Problem details:
Locate the lines of the listing below that hold "ACTIVATEs", then copy each of them.

---------- Data ----------

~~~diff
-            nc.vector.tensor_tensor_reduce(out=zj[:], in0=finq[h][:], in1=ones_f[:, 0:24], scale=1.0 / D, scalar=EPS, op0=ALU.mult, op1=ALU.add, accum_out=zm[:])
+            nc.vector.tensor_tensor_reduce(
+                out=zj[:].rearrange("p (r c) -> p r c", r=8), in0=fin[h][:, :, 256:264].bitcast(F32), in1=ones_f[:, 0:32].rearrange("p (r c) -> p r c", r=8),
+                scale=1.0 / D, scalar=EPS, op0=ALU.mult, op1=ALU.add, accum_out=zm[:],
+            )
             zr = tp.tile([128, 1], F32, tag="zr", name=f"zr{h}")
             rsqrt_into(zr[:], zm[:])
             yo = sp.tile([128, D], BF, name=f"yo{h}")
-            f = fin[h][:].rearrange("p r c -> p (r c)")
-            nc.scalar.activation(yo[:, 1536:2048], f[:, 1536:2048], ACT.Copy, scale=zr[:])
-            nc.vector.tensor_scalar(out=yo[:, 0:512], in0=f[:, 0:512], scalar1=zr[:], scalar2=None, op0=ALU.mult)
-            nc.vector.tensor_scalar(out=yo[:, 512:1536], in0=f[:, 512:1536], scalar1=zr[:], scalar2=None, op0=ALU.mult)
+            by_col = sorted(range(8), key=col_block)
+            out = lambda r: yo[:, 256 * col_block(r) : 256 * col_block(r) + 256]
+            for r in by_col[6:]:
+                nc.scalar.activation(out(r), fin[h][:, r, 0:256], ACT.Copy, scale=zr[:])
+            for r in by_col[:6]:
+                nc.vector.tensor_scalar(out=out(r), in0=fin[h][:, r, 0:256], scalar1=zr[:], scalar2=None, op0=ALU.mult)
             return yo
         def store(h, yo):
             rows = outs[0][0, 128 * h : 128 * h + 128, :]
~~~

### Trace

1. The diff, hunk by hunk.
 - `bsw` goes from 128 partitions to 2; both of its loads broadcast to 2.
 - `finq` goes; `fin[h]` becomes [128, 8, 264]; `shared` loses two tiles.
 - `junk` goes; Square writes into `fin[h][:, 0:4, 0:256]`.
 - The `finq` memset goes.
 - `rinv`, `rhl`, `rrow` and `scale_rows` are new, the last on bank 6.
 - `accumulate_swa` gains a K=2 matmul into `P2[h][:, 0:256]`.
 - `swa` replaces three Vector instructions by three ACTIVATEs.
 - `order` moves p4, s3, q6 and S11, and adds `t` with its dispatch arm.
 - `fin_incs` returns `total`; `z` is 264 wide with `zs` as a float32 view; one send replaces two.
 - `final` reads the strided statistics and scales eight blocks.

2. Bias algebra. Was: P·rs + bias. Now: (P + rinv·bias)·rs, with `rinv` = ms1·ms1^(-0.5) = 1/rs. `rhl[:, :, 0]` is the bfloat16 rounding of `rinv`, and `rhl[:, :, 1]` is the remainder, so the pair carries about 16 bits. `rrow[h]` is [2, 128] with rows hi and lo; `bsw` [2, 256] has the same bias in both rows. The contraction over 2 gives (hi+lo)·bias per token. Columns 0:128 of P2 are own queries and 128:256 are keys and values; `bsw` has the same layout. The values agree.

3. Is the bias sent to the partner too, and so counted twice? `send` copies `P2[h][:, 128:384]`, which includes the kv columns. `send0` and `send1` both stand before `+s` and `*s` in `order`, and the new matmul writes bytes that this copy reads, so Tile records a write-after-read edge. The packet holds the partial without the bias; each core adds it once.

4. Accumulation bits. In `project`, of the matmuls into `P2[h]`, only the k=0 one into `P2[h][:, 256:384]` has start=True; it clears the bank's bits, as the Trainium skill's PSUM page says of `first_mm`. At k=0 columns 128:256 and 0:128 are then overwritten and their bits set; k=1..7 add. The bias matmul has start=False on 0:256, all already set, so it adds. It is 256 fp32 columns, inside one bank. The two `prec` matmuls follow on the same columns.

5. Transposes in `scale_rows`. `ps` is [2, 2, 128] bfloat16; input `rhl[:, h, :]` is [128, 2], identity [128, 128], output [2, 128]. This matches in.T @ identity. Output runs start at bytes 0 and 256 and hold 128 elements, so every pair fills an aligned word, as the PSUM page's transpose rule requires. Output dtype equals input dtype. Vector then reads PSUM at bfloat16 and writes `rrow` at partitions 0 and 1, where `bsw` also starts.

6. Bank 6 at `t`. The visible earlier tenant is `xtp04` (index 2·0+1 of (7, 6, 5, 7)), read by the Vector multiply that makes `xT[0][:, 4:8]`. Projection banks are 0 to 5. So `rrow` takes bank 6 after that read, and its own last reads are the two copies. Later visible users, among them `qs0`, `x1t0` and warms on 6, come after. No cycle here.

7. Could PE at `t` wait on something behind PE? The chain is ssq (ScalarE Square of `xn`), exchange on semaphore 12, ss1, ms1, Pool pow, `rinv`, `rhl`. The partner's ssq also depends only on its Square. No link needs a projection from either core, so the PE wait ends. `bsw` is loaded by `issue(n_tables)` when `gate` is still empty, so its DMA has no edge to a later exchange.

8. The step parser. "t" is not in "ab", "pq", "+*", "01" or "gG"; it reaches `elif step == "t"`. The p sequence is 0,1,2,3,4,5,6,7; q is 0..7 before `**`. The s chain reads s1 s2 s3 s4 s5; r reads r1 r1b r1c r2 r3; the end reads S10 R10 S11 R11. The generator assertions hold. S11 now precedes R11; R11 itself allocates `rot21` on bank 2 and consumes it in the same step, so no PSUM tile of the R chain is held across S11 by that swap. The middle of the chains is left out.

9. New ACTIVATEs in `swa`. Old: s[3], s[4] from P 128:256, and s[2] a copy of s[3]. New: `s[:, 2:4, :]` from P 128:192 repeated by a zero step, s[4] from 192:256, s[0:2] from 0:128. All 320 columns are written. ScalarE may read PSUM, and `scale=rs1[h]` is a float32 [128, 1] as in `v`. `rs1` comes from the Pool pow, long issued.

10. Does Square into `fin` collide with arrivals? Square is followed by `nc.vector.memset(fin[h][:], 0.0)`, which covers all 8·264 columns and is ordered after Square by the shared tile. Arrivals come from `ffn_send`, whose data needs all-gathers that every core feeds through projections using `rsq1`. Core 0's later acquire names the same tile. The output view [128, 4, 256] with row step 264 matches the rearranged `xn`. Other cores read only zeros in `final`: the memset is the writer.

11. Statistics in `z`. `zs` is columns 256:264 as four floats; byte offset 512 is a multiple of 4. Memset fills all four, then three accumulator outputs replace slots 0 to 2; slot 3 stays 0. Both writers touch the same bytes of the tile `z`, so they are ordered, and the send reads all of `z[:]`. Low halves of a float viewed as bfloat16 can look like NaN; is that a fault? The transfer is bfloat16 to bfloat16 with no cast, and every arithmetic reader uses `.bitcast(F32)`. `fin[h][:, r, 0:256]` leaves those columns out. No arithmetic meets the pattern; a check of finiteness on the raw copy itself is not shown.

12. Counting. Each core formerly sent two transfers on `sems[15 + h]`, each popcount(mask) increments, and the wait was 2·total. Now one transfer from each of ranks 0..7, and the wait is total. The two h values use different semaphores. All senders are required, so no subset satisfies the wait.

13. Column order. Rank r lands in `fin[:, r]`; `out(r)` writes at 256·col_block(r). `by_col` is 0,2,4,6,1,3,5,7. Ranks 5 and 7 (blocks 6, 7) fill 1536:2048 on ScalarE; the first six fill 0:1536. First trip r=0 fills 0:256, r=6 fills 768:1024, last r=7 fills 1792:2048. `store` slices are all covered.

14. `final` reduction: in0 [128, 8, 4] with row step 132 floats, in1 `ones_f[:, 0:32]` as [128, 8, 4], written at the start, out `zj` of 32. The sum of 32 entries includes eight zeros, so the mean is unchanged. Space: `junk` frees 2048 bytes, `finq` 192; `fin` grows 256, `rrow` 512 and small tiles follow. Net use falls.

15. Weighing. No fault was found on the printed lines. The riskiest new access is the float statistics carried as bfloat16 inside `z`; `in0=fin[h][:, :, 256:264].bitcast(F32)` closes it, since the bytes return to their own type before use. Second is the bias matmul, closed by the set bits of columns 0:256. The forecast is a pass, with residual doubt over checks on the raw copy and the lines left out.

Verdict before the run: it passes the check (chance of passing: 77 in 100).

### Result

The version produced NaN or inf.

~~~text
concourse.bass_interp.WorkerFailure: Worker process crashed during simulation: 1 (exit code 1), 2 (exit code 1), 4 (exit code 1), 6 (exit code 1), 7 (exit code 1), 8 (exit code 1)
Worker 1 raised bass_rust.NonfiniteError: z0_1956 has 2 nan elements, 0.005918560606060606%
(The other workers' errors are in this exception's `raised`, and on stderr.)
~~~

----------

Your solution:
 - `swa` replaces three Vector instructions by three ACTIVATEs.
9. New ACTIVATEs in `swa`. Old: s[3], s[4] from P 128:256, and s[2] a copy of s[3]. New: `s[:, 2:4, :]` from P 128:192 repeated by a zero step, s[4] from 192:256, s[0:2] from 0:128. All 320 columns are written. ScalarE may read PSUM, and `scale=rs1[h]` is a float32 [128, 1] as in `v`. `rs1` comes from the Pool pow, long issued.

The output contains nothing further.